TASK REQUIREMENTS:
Could you copy each line of the entries that contains "POOL"?
:::::
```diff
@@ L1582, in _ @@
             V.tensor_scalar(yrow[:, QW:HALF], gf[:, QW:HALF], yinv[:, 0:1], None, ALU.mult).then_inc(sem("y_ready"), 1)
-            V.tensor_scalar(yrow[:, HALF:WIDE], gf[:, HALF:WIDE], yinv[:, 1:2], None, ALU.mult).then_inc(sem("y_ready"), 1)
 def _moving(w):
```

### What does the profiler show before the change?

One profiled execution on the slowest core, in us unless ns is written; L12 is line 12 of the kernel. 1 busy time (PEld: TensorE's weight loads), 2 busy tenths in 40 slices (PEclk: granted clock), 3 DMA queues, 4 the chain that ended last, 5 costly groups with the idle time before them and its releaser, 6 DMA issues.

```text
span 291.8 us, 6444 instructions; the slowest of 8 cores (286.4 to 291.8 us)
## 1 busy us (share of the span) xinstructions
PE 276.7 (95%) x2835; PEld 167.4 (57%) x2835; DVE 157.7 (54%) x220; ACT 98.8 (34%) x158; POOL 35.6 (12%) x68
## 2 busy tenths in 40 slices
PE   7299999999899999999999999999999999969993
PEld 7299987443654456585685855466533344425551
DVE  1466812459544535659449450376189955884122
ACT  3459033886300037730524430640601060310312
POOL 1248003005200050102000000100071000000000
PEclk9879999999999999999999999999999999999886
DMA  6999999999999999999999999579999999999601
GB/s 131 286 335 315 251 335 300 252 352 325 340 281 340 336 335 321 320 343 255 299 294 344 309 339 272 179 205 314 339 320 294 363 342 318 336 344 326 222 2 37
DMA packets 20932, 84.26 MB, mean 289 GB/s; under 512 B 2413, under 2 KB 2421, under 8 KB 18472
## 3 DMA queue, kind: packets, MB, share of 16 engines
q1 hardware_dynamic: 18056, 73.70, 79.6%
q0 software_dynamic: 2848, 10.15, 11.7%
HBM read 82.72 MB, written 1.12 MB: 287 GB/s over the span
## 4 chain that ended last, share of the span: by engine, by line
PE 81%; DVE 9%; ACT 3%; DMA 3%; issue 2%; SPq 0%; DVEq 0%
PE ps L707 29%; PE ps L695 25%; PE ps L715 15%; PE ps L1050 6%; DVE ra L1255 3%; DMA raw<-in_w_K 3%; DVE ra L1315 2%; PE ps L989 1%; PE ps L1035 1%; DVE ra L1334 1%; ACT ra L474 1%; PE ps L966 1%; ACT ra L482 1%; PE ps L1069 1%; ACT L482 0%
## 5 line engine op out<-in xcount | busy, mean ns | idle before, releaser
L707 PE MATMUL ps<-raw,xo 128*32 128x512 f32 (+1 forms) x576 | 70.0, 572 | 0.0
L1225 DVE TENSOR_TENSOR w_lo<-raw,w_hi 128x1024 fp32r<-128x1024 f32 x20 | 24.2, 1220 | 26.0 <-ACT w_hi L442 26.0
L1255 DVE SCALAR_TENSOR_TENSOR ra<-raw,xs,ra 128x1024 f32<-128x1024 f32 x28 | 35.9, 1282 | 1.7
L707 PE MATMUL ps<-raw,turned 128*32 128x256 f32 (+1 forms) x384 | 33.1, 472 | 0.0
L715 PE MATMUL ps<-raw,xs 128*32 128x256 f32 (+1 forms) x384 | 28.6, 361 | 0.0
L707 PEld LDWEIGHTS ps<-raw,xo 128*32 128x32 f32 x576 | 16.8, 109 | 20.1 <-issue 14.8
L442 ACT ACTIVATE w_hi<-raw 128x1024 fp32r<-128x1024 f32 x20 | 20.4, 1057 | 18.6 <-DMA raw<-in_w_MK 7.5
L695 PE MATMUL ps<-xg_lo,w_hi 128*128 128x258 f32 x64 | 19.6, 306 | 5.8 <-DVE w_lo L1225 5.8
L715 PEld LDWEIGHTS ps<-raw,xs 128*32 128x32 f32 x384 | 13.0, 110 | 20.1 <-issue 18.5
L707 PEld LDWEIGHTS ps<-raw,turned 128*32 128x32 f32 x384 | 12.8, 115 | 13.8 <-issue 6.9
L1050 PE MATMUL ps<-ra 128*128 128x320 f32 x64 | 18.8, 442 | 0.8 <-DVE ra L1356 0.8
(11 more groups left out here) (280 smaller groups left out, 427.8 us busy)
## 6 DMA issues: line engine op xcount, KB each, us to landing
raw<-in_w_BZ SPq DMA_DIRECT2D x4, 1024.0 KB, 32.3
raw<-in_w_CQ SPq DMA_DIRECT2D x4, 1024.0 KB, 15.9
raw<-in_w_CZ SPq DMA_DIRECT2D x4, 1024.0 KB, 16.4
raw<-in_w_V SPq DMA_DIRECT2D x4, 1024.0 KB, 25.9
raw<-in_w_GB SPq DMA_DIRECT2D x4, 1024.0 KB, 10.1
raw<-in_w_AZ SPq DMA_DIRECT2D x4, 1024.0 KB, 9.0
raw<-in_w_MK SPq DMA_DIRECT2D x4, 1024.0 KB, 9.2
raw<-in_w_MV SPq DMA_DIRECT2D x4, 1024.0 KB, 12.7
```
:::::
WORKED SOLUTION:
PE 276.7 (95%) x2835; PEld 167.4 (57%) x2835; DVE 157.7 (54%) x220; ACT 98.8 (34%) x158; POOL 35.6 (12%) x68
POOL 1248003005200050102000000100071000000000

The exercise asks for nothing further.